- Opening Delimiter -

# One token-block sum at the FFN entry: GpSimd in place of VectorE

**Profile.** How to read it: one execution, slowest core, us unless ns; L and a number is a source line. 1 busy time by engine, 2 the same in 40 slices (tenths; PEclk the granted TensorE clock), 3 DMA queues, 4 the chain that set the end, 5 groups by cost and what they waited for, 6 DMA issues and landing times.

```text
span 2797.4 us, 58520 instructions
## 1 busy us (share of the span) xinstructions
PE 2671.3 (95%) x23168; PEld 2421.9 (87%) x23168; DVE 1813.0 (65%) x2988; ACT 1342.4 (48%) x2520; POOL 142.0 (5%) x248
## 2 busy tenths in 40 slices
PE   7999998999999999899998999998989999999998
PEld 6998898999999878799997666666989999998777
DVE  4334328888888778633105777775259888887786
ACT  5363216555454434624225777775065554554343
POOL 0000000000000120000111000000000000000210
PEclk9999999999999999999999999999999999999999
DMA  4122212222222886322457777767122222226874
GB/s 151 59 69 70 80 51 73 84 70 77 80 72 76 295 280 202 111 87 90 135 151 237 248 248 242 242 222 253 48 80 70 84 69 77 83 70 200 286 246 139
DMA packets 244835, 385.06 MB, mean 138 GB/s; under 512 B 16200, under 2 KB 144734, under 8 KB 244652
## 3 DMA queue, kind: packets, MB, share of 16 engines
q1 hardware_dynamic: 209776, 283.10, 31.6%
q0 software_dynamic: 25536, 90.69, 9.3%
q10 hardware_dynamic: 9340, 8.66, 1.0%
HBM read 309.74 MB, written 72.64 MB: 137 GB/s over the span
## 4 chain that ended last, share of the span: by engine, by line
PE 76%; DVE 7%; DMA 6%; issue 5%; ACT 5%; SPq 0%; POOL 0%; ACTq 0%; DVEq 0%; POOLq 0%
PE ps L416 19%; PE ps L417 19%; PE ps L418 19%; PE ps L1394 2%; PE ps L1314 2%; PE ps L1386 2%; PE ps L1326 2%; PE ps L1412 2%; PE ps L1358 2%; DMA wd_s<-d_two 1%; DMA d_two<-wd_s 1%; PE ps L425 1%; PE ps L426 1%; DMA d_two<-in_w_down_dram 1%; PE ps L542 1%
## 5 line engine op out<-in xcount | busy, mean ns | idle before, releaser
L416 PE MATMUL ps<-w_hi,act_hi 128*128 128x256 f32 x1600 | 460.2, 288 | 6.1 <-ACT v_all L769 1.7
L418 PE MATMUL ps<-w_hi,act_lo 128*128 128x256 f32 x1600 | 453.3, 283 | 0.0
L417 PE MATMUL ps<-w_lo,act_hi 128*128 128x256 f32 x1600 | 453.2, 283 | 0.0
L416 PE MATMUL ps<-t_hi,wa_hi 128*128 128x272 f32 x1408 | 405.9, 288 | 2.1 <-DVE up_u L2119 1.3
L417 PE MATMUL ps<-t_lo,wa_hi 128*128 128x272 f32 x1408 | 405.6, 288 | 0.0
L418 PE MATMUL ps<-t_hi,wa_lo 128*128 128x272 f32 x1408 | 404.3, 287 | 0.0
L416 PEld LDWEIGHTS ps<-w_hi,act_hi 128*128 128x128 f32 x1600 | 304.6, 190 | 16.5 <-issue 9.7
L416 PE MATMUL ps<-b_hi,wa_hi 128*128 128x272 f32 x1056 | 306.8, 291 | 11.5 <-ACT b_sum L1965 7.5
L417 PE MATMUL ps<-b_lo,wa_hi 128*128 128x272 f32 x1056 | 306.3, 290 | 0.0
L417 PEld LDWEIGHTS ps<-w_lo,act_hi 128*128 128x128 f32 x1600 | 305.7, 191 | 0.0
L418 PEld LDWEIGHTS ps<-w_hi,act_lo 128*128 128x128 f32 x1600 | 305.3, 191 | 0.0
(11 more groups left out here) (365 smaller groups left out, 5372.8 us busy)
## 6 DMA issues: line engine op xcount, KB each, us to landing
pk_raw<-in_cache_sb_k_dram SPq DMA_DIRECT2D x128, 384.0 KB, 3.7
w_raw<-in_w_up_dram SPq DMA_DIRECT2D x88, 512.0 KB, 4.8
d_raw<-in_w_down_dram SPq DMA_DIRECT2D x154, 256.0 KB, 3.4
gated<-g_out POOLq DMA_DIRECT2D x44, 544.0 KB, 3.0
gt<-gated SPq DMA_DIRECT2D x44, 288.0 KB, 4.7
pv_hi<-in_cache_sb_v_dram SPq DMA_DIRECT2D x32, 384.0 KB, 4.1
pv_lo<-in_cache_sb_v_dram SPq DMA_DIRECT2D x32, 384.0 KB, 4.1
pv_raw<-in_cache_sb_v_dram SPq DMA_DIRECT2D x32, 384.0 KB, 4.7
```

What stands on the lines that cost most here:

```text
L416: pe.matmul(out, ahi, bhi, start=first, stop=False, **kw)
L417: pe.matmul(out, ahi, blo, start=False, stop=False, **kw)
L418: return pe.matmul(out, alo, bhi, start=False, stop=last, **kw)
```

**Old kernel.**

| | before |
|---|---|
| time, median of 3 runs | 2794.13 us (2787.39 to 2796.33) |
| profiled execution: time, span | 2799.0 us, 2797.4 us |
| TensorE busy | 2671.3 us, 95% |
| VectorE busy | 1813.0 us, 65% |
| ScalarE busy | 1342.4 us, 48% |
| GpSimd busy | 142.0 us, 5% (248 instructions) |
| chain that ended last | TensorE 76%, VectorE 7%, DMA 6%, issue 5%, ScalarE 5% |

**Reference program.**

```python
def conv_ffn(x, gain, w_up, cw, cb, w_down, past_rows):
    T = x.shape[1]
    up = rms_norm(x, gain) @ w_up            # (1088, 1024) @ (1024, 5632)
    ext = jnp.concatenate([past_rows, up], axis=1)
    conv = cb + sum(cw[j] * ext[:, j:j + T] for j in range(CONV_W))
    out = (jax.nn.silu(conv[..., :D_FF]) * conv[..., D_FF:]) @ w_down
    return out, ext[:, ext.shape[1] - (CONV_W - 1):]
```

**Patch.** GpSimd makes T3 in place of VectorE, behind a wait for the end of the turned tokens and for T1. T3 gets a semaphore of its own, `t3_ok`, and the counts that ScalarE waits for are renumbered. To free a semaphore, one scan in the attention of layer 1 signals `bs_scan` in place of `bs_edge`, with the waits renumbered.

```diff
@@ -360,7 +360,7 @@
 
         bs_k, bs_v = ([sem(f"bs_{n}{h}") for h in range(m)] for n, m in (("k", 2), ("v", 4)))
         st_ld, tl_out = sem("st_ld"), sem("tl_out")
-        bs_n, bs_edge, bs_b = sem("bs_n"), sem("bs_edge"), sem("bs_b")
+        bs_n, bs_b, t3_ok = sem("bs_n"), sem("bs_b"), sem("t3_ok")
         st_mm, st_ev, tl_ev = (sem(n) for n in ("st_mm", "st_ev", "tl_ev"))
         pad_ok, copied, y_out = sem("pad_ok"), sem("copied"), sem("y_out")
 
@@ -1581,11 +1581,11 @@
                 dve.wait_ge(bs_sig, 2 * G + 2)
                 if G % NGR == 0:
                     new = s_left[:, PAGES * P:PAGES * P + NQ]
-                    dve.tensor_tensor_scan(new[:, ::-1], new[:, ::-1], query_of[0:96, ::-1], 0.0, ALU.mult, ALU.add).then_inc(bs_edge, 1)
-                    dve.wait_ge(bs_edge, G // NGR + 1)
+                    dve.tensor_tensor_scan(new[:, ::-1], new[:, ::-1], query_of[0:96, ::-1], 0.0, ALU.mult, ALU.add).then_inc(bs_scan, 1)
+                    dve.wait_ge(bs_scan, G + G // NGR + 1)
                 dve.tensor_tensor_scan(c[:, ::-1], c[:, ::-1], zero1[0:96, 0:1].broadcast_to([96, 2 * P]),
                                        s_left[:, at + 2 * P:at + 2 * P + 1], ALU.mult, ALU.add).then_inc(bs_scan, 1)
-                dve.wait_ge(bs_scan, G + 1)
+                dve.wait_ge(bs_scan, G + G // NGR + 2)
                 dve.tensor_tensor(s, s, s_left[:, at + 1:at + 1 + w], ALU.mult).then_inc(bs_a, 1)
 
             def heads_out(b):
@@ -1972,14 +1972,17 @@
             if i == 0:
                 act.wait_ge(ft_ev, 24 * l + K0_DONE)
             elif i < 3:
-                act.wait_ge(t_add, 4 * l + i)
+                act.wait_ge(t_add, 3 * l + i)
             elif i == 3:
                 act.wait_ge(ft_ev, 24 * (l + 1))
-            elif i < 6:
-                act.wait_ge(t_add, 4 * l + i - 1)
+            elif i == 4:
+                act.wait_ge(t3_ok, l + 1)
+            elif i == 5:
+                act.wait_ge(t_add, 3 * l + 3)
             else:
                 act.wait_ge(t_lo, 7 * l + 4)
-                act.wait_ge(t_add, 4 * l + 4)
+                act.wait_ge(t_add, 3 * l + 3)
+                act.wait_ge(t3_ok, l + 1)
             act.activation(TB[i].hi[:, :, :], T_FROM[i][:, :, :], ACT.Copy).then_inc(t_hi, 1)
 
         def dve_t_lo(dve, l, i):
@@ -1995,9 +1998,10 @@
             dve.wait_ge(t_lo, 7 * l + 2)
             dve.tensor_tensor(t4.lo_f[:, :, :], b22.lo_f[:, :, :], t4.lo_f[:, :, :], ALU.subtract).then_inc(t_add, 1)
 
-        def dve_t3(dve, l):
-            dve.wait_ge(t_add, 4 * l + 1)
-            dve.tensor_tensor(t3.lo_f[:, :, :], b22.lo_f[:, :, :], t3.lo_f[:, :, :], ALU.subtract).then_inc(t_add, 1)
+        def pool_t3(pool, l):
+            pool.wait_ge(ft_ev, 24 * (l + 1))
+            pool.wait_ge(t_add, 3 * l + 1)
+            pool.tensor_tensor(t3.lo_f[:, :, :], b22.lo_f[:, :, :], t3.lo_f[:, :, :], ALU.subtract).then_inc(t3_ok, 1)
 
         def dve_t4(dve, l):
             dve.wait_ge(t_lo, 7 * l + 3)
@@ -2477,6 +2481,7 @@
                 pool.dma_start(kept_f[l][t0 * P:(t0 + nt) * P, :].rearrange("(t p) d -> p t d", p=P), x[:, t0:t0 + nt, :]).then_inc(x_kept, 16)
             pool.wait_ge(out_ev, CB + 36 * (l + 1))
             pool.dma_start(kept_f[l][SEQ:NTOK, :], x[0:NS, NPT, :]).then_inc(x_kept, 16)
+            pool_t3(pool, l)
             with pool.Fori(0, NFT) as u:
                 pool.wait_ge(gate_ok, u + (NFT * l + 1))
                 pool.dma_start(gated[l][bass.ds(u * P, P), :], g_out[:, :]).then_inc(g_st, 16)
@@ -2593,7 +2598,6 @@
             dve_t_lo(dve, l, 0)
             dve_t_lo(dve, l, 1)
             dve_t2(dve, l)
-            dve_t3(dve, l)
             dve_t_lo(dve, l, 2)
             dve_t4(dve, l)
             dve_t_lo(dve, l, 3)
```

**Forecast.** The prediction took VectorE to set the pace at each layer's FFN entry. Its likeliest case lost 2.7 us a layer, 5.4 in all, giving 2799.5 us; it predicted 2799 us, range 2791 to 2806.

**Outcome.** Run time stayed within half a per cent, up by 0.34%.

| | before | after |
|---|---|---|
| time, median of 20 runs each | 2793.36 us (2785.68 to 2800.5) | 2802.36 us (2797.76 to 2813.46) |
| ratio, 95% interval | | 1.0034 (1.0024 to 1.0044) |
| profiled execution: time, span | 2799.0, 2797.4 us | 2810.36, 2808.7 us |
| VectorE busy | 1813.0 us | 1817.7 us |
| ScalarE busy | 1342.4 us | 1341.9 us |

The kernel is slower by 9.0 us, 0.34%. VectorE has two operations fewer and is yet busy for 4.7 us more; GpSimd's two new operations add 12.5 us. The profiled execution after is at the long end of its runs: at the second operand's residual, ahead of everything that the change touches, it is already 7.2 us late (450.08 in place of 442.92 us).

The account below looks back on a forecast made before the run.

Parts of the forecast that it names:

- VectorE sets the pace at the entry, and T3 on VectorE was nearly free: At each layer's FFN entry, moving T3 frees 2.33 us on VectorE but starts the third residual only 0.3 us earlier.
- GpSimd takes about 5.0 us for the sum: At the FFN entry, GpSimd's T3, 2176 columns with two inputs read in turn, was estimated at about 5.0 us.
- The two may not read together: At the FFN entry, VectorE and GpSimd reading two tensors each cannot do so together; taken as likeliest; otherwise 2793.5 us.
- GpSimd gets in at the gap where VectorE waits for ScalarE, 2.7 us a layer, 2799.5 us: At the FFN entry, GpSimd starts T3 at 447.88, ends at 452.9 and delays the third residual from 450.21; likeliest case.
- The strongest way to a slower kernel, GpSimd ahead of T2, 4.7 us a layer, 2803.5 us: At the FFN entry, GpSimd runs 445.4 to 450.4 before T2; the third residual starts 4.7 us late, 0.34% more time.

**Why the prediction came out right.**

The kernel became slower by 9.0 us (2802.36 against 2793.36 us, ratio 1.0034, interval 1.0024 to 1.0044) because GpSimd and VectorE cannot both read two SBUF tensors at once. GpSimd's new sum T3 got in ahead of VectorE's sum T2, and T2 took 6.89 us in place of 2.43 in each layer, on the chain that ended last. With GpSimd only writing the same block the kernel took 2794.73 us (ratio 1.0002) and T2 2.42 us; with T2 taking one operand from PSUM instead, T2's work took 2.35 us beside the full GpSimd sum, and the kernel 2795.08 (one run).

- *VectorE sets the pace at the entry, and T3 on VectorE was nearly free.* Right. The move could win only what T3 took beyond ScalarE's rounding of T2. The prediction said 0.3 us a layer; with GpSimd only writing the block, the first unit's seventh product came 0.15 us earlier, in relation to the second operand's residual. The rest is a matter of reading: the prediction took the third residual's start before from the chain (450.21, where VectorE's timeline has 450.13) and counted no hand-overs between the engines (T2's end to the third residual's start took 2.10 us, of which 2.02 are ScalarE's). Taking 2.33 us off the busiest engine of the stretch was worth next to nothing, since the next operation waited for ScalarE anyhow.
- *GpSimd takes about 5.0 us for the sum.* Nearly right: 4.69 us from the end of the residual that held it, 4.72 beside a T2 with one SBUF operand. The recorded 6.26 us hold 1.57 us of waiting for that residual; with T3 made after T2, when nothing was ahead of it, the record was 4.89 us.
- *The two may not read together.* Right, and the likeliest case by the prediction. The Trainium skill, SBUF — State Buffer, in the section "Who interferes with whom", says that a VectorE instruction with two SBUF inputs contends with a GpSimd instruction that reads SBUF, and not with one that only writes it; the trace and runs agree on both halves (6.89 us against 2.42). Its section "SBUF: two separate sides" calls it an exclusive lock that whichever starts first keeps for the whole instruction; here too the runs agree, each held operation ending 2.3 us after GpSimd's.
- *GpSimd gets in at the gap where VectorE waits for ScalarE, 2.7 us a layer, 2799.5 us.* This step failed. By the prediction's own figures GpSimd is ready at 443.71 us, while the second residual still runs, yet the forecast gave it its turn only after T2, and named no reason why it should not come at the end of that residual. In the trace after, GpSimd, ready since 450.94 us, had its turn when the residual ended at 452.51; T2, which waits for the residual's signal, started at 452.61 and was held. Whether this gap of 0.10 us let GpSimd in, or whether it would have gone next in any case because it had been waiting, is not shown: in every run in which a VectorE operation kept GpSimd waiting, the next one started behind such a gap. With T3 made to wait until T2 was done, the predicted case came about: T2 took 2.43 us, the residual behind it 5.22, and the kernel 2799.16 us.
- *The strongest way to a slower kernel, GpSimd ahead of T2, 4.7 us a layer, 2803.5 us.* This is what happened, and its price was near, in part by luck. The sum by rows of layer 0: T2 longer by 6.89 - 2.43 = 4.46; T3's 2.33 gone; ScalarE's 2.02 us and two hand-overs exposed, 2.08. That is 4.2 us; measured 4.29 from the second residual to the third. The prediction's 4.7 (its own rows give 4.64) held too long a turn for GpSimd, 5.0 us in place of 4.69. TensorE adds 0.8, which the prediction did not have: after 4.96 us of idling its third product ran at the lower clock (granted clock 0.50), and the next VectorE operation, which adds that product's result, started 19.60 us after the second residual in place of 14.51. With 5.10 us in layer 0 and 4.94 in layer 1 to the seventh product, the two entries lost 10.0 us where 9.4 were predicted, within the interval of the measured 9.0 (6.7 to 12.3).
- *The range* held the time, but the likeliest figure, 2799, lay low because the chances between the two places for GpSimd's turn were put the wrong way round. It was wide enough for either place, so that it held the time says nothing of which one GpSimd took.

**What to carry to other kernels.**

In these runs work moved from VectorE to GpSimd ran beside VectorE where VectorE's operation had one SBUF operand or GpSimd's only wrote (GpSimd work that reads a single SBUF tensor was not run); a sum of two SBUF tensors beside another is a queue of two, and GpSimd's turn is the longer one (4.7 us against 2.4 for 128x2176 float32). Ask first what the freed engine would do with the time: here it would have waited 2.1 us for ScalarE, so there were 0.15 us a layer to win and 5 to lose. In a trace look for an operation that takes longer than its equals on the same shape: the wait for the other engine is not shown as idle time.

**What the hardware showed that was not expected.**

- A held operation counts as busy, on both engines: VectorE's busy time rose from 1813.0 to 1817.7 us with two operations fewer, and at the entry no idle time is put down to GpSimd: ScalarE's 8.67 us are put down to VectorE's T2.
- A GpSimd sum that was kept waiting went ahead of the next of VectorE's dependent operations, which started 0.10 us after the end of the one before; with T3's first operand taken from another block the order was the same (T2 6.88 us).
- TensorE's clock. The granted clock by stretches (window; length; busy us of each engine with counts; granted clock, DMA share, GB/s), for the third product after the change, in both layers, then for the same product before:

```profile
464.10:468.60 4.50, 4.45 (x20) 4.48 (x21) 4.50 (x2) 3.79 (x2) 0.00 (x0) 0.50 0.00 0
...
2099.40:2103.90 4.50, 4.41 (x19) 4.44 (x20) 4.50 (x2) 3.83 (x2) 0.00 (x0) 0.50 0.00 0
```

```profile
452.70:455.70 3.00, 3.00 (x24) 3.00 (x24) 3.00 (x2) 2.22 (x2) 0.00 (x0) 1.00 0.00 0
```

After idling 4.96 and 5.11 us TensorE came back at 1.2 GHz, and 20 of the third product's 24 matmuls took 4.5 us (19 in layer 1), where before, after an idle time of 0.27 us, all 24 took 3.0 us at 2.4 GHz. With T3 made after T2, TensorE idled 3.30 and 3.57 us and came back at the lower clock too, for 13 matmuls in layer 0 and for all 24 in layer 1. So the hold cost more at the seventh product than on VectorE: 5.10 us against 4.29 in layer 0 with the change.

- Closing Delimiter -

### About this task
Please go through the data above and copy every line that has the word "mult".

### Task response
-                    dve.tensor_tensor_scan(new[:, ::-1], new[:, ::-1], query_of[0:96, ::-1], 0.0, ALU.mult, ALU.add).then_inc(bs_edge, 1)
+                    dve.tensor_tensor_scan(new[:, ::-1], new[:, ::-1], query_of[0:96, ::-1], 0.0, ALU.mult, ALU.add).then_inc(bs_scan, 1)
                                        s_left[:, at + 2 * P:at + 2 * P + 1], ALU.mult, ALU.add).then_inc(bs_scan, 1)
                 dve.tensor_tensor(s, s, s_left[:, at + 1:at + 1 + w], ALU.mult).then_inc(bs_a, 1)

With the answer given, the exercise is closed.